### Exercise objective
In the records that follow, show each line where the word "those" is present.

### Stored data entries
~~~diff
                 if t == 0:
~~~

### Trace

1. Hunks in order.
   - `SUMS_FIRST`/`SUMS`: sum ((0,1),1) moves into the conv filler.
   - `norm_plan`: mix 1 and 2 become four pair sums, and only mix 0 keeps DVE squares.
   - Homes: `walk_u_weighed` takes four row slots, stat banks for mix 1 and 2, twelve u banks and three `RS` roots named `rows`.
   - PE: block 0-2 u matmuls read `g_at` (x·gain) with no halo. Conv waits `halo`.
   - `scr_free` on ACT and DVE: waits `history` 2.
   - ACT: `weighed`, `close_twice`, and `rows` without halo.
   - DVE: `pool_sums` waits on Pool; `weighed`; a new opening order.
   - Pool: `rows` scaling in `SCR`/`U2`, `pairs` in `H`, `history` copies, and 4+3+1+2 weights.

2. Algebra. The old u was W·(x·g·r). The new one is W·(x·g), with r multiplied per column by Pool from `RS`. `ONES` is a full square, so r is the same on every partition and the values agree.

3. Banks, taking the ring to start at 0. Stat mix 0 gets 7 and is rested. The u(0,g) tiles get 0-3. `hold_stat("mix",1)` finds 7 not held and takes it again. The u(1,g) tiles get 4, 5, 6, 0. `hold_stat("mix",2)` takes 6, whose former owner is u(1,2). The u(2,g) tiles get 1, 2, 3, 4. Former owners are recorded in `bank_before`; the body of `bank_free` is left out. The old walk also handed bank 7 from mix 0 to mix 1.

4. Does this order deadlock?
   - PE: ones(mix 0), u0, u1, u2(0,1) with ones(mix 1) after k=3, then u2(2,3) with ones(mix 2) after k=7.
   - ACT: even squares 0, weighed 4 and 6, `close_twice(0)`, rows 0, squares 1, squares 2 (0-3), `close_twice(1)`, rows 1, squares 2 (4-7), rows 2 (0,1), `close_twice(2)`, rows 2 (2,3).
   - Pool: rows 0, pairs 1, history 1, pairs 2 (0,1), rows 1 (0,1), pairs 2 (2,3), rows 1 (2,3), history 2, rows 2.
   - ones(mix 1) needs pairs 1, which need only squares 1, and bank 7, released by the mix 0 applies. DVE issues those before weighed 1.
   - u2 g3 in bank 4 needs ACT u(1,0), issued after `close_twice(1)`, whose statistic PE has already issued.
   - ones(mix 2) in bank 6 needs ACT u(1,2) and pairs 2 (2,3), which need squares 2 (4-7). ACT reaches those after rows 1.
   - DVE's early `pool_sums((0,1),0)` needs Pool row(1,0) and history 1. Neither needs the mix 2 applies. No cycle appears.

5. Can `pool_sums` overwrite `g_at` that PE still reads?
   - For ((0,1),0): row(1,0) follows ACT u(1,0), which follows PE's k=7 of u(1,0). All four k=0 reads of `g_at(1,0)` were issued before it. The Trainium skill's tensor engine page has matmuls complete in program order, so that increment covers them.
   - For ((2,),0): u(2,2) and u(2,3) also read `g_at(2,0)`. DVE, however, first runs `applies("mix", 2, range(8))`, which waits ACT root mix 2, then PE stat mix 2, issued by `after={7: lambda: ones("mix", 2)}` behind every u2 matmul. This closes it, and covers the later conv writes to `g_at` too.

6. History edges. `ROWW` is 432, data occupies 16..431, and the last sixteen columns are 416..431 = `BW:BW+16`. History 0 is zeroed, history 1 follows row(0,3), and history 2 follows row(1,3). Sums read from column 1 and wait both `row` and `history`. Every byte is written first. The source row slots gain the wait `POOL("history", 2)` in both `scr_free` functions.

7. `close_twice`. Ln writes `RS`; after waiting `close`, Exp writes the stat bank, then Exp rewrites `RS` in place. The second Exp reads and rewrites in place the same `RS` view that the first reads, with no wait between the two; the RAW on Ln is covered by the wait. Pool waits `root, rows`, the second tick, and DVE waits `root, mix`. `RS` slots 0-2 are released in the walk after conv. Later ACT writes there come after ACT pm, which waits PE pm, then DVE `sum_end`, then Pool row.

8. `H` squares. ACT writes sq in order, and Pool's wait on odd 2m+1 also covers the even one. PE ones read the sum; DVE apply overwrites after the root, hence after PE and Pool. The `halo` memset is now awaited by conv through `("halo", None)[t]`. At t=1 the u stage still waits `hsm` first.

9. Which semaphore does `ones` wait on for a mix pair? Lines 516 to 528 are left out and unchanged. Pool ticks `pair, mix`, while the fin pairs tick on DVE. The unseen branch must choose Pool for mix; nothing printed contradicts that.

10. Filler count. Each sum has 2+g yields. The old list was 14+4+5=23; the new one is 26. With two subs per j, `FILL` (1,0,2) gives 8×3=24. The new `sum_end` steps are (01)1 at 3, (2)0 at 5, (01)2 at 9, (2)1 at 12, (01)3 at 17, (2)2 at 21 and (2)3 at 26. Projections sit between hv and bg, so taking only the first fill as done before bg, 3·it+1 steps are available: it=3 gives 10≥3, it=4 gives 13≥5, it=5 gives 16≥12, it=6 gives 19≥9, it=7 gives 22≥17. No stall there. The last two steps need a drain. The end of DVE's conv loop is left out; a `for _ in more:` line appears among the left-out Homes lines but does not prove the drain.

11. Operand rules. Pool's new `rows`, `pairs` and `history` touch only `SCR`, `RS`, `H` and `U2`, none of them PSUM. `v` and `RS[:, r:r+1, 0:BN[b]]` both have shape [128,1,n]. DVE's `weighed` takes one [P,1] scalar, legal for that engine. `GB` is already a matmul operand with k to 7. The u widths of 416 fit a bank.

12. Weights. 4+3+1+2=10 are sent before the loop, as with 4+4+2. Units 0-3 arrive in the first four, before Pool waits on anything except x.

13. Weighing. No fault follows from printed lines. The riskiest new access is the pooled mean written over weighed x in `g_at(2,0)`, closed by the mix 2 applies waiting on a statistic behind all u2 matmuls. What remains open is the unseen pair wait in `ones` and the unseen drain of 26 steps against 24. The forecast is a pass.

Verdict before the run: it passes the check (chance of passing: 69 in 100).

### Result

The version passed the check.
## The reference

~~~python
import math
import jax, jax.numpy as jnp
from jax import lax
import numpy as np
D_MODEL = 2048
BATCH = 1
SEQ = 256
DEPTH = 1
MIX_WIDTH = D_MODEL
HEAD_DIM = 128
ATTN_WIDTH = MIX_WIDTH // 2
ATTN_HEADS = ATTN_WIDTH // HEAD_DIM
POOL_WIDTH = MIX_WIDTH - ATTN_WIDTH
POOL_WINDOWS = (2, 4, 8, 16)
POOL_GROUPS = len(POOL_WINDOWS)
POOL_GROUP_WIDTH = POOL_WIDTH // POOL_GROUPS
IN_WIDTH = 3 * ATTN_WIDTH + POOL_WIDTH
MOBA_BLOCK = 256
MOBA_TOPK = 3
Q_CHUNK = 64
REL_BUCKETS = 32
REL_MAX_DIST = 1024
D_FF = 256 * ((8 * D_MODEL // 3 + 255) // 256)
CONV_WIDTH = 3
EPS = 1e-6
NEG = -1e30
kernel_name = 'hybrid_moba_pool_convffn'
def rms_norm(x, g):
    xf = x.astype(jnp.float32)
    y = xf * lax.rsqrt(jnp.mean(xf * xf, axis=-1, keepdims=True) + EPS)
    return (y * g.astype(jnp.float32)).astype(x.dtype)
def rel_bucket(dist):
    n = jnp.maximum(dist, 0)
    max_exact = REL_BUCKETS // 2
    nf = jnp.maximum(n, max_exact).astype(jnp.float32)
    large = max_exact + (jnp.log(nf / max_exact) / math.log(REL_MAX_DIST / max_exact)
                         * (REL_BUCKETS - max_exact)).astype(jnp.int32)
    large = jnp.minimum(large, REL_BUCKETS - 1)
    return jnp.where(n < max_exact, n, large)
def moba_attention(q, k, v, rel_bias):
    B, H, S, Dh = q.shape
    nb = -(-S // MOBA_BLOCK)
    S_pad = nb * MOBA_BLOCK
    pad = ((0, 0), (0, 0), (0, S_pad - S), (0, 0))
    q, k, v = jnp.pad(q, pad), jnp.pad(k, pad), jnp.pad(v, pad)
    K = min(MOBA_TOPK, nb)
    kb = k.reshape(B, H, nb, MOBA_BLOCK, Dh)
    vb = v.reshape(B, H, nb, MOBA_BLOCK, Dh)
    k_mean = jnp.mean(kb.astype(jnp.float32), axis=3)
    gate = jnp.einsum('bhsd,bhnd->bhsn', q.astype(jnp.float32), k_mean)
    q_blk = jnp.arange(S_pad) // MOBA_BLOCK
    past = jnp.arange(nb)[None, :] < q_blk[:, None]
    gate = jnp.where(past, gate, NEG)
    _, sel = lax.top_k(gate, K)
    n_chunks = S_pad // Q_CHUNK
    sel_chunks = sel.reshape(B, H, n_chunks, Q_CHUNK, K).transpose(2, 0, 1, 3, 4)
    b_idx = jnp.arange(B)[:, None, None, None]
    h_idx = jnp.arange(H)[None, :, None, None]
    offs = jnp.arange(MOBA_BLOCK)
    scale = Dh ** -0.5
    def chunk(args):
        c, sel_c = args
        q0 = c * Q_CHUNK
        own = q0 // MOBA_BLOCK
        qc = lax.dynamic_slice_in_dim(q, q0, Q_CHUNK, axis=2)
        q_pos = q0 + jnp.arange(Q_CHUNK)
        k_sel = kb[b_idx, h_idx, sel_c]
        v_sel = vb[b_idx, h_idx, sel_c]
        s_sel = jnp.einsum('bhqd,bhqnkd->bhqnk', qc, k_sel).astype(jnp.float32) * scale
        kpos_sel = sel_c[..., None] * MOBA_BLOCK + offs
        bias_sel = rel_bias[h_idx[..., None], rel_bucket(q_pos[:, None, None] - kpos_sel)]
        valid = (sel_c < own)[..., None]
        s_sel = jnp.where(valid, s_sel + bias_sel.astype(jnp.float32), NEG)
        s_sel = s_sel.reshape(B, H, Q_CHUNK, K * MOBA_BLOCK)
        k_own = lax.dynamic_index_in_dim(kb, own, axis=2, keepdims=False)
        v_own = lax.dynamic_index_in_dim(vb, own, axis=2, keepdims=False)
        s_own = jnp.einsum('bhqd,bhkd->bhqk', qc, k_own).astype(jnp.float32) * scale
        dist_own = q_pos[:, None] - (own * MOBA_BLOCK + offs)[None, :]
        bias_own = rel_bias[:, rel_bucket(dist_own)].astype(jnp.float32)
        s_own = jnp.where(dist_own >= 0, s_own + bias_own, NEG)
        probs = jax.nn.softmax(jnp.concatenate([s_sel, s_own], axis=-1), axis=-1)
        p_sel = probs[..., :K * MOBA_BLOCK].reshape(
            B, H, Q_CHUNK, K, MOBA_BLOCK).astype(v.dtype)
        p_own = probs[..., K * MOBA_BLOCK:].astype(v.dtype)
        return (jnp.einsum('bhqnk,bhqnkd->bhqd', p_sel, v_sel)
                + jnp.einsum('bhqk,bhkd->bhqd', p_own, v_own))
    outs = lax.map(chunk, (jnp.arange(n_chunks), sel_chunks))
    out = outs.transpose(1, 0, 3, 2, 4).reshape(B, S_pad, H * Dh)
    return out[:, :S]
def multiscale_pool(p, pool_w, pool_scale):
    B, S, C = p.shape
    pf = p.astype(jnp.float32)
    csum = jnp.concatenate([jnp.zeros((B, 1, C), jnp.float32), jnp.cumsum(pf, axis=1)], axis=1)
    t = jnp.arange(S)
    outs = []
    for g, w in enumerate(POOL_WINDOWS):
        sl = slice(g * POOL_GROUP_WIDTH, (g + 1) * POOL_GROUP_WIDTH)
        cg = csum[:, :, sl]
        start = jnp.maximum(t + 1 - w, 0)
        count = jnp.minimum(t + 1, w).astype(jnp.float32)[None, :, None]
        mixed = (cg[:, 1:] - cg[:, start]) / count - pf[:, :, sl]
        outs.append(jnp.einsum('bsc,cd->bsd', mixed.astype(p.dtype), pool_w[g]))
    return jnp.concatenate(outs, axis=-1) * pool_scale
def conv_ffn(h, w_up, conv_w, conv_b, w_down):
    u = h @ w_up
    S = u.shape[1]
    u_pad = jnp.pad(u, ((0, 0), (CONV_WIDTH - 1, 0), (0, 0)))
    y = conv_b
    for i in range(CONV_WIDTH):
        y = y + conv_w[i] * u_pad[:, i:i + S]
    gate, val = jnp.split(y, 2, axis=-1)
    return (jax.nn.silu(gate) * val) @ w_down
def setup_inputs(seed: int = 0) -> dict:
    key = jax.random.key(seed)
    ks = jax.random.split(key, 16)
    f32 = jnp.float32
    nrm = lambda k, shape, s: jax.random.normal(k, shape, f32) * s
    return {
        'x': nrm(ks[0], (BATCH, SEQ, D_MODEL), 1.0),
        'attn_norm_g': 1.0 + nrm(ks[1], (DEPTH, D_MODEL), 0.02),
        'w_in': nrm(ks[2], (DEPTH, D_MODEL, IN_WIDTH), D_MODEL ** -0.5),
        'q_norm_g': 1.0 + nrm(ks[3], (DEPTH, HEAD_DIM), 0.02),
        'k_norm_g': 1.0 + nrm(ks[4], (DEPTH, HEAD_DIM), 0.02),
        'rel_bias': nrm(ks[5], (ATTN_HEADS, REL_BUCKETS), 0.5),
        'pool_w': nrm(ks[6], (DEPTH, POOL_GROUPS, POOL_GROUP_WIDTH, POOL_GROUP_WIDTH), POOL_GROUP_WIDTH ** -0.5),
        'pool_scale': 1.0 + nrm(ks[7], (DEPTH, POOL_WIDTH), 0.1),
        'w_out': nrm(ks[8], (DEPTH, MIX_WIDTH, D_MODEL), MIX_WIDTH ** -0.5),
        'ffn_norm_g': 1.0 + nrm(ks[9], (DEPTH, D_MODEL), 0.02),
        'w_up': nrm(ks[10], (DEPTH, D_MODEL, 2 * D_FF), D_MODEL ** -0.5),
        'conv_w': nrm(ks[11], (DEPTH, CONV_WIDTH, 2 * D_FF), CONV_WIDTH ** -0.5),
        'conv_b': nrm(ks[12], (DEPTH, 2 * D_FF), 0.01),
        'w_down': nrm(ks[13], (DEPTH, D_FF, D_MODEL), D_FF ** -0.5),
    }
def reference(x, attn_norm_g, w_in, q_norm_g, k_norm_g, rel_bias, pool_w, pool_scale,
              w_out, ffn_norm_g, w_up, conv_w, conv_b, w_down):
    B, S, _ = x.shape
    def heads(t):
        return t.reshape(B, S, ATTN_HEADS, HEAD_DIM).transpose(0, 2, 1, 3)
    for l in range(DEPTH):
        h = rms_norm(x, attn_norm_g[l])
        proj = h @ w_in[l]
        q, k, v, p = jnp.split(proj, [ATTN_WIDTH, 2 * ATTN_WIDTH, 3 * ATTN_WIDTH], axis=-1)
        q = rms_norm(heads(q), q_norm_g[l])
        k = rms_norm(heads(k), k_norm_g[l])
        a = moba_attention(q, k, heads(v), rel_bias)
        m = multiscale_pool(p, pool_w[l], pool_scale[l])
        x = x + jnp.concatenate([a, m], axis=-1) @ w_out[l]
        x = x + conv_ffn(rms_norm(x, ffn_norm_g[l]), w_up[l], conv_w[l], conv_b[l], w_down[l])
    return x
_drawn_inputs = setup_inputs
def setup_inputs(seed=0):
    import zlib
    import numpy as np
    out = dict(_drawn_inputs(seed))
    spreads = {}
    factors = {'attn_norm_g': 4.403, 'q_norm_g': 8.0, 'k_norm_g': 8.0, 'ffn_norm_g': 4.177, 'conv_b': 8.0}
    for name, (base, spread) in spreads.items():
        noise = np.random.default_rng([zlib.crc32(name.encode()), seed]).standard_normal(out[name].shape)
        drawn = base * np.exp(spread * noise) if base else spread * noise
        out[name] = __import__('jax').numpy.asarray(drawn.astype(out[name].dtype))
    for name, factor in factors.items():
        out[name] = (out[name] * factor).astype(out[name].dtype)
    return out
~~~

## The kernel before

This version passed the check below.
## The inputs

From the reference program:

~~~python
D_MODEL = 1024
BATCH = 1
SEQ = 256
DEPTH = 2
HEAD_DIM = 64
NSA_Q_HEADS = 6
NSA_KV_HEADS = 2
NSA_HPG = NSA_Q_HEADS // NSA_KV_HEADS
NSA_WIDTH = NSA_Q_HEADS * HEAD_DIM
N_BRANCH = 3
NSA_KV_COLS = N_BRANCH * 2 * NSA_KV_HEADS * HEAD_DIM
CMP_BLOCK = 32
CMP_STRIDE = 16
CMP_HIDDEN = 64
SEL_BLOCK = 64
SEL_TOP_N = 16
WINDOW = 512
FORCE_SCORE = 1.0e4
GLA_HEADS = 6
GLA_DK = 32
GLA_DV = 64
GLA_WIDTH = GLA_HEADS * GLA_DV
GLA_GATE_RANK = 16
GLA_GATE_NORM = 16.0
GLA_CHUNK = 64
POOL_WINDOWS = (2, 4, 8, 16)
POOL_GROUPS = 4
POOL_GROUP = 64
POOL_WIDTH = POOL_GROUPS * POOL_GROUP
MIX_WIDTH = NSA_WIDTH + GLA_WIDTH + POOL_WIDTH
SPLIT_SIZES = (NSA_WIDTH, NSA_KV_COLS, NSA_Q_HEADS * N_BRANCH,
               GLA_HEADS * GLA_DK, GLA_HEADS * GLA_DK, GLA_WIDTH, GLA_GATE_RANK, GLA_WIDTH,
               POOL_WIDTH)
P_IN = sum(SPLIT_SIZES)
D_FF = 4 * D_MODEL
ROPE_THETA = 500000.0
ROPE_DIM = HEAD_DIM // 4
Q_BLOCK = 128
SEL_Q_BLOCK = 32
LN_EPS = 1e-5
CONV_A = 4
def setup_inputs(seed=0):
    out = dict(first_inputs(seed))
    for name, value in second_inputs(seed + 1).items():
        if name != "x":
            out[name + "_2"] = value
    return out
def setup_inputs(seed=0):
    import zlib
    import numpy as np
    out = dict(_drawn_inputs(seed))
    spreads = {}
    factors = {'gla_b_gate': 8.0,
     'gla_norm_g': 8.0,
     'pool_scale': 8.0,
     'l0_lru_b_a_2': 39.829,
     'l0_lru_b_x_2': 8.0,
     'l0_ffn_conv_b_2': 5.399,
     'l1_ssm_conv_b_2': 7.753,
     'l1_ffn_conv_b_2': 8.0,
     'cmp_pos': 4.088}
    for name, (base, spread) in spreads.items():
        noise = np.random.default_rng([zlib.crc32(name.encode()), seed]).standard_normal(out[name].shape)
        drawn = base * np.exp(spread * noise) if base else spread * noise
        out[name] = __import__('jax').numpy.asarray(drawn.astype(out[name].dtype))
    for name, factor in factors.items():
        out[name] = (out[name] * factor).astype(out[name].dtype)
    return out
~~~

### Output of the task
   - ones(mix 1) needs pairs 1, which need only squares 1, and bank 7, released by the mix 0 applies. DVE issues those before weighed 1.
   - ones(mix 2) in bank 6 needs ACT u(1,2) and pairs 2 (2,3), which need squares 2 (4-7). ACT reaches those after rows 1.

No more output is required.